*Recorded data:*

++++

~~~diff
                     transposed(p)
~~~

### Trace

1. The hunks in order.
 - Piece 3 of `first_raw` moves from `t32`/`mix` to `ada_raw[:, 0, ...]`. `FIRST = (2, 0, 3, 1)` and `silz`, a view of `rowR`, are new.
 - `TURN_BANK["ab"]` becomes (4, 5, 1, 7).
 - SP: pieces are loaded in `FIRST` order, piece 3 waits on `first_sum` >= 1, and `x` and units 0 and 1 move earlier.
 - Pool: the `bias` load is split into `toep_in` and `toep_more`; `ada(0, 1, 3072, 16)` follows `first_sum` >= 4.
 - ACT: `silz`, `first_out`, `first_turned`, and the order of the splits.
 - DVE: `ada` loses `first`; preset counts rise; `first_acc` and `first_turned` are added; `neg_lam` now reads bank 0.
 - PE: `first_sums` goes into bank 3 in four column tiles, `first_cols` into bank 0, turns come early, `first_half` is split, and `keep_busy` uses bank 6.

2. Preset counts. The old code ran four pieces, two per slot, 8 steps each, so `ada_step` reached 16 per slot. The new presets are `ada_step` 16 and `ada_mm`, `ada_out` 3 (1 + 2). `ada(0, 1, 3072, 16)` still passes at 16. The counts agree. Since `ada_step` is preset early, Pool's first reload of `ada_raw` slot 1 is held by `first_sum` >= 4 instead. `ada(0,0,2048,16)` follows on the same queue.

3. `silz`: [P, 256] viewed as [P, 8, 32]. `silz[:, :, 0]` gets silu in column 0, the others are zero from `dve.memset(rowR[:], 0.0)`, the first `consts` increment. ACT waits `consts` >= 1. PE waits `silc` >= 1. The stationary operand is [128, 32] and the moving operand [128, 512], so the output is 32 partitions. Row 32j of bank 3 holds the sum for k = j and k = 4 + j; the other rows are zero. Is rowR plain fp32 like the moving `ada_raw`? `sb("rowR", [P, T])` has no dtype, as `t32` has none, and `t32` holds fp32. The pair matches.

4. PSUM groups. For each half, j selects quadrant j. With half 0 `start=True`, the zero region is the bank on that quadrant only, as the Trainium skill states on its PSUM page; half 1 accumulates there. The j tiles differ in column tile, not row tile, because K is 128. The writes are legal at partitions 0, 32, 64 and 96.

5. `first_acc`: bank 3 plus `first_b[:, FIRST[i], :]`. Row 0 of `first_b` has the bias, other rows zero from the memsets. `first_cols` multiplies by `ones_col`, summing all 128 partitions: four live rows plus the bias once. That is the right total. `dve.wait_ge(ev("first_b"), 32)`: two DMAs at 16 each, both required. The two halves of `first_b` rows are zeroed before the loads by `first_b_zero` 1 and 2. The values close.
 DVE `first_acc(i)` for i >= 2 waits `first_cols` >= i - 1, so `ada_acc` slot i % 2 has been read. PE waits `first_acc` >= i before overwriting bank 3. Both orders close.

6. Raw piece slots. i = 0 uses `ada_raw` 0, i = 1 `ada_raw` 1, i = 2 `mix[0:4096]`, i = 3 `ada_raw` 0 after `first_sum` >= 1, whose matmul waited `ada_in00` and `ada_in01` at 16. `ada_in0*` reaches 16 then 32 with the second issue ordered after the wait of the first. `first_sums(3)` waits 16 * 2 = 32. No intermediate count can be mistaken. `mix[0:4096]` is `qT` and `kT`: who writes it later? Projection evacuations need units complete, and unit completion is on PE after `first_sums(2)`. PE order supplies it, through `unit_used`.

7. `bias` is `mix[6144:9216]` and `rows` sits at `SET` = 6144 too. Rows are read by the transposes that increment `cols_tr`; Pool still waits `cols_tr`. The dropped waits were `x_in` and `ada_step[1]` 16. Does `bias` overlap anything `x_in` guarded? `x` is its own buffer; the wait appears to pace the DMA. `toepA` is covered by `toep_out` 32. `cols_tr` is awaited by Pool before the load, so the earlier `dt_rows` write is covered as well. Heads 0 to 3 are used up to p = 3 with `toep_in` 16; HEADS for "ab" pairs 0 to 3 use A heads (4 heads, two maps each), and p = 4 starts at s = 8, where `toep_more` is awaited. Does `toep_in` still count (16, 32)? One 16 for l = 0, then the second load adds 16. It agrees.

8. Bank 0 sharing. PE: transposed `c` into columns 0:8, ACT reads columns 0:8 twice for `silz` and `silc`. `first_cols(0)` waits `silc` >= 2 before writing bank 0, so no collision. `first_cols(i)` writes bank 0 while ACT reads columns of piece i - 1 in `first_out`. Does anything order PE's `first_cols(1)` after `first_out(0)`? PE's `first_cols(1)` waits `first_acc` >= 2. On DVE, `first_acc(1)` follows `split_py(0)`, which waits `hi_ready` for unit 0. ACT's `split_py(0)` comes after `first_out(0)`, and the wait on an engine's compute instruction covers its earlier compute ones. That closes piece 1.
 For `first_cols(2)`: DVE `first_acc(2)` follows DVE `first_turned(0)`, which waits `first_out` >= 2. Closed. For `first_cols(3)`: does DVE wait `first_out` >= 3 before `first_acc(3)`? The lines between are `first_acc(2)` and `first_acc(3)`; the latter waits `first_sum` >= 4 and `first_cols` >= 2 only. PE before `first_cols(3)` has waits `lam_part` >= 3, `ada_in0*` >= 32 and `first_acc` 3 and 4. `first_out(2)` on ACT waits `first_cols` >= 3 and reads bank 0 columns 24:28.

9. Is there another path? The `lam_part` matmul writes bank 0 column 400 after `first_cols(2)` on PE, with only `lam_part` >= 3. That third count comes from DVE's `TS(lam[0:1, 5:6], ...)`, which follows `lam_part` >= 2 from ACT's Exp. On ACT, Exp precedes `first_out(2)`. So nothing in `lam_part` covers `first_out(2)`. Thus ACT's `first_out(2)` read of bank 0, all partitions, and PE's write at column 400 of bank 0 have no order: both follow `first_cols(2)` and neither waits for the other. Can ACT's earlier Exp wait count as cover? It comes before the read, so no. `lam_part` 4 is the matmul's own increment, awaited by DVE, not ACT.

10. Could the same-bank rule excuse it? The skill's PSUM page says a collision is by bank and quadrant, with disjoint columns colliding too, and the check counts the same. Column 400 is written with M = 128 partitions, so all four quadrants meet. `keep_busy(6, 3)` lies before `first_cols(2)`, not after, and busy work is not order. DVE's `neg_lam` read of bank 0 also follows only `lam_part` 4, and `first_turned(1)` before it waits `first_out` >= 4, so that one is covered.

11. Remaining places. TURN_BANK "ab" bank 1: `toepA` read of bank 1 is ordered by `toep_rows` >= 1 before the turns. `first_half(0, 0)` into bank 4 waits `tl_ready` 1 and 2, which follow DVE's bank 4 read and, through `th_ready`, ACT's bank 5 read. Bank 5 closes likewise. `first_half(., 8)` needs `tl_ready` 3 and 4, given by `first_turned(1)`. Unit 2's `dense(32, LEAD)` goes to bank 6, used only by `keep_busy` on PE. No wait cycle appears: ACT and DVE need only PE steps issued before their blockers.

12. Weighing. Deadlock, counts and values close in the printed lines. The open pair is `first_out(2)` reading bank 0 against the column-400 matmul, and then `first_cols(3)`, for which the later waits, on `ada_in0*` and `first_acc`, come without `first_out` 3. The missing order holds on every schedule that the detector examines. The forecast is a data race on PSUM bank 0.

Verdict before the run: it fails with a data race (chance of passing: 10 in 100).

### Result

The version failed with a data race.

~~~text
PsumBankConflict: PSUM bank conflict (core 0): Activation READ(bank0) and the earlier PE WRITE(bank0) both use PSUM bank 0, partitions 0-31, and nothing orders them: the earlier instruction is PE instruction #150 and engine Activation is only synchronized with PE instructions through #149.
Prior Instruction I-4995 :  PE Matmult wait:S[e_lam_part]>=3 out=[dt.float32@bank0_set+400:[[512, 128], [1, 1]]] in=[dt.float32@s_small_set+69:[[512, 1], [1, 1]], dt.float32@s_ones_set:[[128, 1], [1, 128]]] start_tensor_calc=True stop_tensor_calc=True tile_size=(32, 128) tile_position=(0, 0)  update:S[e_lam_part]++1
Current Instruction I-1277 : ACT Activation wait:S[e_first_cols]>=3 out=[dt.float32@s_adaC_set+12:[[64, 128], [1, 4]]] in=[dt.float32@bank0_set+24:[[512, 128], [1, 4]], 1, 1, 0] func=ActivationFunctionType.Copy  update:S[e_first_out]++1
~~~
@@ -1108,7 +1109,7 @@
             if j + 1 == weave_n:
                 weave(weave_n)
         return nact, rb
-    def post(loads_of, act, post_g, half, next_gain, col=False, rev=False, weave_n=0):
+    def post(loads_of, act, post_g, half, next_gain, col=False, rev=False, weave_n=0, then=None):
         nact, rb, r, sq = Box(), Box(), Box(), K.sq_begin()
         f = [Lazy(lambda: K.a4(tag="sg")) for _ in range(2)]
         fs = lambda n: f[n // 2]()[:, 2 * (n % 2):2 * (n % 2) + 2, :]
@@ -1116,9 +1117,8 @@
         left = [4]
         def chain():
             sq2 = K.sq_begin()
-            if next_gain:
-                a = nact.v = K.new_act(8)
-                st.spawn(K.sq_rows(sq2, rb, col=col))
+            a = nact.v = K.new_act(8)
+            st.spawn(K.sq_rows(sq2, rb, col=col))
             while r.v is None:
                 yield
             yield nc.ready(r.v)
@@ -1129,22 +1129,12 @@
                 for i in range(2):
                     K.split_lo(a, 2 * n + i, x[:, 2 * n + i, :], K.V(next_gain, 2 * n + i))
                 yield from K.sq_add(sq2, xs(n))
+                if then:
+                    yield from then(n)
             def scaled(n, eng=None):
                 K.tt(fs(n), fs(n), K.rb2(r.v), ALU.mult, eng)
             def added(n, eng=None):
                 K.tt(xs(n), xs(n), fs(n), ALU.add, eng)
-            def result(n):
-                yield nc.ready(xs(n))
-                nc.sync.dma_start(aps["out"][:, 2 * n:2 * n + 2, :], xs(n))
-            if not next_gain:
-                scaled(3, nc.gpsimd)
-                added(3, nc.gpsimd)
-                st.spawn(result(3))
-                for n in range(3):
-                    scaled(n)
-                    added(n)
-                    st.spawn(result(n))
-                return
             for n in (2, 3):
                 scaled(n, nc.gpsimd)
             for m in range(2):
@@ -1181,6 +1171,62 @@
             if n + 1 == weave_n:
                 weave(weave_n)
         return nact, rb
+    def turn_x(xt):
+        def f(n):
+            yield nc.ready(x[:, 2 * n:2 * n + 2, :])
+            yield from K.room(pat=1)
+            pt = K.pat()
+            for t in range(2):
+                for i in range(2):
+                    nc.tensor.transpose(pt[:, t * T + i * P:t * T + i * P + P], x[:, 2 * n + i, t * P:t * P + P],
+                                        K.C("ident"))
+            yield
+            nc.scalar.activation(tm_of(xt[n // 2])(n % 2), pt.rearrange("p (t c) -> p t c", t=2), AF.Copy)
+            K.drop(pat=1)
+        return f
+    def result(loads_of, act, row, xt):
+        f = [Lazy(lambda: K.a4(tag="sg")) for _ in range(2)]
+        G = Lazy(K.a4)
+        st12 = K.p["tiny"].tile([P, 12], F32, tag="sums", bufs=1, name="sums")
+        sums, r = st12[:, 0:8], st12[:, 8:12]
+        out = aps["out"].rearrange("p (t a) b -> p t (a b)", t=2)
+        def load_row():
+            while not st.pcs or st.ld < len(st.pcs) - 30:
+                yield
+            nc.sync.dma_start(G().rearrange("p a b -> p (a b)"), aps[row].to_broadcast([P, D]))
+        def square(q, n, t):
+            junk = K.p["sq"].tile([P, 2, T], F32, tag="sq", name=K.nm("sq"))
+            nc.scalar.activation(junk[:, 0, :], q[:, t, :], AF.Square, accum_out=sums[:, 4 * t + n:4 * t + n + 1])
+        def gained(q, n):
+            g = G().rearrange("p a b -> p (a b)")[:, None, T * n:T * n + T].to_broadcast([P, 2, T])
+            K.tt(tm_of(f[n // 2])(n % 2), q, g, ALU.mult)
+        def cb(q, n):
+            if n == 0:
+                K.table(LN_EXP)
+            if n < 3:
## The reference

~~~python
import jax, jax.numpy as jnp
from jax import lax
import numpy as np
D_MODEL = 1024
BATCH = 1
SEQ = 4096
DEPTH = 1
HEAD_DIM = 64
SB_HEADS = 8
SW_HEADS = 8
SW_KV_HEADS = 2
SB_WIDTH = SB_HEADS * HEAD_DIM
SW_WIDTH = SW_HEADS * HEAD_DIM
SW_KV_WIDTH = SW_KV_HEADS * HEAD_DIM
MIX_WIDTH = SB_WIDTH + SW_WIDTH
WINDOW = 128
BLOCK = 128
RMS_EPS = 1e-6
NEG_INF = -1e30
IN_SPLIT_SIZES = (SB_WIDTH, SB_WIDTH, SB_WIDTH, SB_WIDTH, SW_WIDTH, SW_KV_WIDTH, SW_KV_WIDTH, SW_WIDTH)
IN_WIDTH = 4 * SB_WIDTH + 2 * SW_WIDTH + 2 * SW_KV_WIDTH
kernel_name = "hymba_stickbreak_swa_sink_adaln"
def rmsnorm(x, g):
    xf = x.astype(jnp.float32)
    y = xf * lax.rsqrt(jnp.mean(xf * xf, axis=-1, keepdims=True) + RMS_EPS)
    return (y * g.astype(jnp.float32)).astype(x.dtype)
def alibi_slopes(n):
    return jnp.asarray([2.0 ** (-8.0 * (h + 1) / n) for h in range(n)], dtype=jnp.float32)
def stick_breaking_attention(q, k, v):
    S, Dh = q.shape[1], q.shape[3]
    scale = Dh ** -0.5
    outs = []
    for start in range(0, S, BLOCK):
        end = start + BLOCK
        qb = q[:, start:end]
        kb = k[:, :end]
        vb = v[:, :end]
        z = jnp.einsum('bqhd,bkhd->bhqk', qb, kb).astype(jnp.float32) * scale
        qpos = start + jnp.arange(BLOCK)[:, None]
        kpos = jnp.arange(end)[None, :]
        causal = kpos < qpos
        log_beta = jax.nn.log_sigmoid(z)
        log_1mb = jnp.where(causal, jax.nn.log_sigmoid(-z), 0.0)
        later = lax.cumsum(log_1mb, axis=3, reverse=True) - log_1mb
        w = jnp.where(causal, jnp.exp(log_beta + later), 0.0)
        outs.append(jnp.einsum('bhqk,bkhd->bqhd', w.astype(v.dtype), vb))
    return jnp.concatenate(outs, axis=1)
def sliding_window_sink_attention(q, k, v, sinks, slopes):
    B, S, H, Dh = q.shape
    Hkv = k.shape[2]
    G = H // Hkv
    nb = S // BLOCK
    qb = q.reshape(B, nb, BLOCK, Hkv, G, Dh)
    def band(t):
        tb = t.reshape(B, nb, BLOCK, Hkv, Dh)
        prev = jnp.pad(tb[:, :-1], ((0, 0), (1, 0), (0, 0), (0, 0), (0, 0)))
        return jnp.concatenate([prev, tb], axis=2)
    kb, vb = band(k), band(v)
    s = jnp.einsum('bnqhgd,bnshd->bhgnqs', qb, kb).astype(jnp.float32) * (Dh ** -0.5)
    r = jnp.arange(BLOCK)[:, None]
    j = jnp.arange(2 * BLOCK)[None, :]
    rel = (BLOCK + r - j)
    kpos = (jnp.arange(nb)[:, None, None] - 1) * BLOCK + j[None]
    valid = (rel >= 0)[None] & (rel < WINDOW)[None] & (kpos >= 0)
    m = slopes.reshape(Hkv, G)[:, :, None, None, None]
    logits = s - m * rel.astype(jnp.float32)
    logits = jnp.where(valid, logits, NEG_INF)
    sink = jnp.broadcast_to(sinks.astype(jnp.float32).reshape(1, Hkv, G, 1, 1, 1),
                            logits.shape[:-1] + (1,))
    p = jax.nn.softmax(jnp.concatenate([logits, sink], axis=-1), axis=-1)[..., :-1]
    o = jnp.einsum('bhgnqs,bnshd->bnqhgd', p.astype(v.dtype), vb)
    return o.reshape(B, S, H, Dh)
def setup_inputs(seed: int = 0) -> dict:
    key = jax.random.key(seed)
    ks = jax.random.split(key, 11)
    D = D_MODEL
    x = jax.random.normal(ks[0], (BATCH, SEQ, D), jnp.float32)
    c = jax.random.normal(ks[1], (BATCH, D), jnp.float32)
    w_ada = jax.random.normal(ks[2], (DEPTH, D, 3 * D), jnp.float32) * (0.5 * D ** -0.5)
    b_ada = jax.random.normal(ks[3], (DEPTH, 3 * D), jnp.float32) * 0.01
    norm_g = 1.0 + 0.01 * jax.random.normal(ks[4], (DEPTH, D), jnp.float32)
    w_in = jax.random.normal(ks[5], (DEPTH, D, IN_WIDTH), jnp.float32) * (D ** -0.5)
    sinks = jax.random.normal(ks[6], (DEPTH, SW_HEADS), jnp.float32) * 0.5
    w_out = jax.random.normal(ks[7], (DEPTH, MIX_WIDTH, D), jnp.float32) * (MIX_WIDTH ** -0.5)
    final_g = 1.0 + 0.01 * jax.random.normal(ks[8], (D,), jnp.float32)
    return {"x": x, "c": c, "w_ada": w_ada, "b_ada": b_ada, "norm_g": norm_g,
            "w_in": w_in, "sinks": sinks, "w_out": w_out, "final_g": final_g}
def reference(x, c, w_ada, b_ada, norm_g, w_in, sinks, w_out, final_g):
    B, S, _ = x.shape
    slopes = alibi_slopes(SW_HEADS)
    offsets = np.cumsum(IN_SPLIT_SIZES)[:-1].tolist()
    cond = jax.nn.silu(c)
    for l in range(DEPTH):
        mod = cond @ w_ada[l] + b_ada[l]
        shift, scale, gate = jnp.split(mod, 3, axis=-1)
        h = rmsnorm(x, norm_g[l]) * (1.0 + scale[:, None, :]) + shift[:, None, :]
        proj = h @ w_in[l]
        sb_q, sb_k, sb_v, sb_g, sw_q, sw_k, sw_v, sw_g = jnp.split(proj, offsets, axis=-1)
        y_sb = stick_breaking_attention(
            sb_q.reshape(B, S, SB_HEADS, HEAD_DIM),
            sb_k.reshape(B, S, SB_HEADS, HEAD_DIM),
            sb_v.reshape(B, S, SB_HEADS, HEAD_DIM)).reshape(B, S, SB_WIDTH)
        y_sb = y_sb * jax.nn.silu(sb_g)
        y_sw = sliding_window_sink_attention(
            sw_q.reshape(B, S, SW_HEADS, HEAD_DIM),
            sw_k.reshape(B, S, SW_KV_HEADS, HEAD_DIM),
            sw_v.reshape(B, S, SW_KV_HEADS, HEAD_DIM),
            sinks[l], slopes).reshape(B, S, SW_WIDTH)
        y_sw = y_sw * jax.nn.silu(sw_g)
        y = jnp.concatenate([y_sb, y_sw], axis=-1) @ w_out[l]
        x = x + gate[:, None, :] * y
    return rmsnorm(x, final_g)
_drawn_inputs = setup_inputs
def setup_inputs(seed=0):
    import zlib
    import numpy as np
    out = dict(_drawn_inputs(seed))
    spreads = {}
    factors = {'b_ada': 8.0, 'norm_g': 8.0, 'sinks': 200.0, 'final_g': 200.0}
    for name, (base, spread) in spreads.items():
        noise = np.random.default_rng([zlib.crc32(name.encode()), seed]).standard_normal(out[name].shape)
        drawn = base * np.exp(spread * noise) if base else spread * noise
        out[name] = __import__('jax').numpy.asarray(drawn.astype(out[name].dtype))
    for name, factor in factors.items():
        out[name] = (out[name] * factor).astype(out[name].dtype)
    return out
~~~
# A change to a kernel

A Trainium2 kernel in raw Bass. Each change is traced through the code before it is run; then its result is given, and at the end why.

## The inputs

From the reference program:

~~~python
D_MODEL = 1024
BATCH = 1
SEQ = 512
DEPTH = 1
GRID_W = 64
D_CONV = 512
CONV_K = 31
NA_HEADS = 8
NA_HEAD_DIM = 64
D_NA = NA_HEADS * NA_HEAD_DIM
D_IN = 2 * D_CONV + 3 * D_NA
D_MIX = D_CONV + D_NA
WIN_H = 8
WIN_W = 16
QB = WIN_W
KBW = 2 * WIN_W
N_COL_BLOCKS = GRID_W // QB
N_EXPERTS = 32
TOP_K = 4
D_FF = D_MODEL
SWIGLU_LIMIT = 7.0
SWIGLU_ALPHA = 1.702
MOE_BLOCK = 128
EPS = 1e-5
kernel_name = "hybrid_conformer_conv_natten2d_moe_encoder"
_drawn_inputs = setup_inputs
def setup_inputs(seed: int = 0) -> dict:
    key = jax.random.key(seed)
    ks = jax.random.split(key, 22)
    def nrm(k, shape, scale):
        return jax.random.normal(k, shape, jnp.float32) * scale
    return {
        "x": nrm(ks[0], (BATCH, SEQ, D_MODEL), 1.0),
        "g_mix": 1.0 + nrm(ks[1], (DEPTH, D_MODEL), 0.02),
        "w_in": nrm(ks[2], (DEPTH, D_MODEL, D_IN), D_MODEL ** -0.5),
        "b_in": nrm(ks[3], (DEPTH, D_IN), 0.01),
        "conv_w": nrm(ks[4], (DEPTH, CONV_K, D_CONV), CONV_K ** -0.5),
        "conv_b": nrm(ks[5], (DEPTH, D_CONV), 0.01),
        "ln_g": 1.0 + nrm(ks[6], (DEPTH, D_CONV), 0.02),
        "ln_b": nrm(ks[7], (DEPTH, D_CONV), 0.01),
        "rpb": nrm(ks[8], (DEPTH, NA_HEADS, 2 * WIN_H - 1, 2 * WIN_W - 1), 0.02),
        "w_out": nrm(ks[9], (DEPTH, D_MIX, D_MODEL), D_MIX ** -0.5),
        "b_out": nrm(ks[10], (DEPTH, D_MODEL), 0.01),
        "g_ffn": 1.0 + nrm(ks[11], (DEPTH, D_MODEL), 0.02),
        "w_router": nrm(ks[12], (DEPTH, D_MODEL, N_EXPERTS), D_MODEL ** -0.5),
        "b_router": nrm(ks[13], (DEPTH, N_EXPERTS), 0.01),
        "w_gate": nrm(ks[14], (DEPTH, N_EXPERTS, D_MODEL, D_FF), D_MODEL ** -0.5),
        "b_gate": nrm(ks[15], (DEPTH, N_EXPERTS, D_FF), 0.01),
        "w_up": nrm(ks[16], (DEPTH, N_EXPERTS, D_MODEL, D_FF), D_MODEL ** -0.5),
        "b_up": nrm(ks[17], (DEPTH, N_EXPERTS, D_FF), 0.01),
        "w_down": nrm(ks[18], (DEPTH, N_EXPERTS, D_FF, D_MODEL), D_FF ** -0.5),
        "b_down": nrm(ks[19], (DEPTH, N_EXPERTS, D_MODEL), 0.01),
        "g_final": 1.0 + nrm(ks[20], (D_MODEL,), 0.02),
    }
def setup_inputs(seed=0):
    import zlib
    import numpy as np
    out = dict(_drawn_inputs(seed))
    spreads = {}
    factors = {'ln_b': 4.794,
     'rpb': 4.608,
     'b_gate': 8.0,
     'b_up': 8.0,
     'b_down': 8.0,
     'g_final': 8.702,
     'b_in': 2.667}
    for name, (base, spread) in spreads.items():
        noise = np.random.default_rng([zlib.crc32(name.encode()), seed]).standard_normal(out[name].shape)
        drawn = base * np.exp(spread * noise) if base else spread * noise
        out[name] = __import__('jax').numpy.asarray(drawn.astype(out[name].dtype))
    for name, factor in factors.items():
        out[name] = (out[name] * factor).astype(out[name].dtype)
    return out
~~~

++++

Find the word "pieces" in the entries above and gather every line that holds it.

 - SP: pieces are loaded in `FIRST` order, piece 3 waits on `first_sum` >= 1, and `x` and units 0 and 1 move earlier.
2. Preset counts. The old code ran four pieces, two per slot, 8 steps each, so `ada_step` reached 16 per slot. The new presets are `ada_step` 16 and `ada_mm`, `ada_out` 3 (1 + 2). `ada(0, 1, 3072, 16)` still passes at 16. The counts agree. Since `ada_step` is preset early, Pool's first reload of `ada_raw` slot 1 is held by `first_sum` >= 4 instead. `ada(0,0,2048,16)` follows on the same queue.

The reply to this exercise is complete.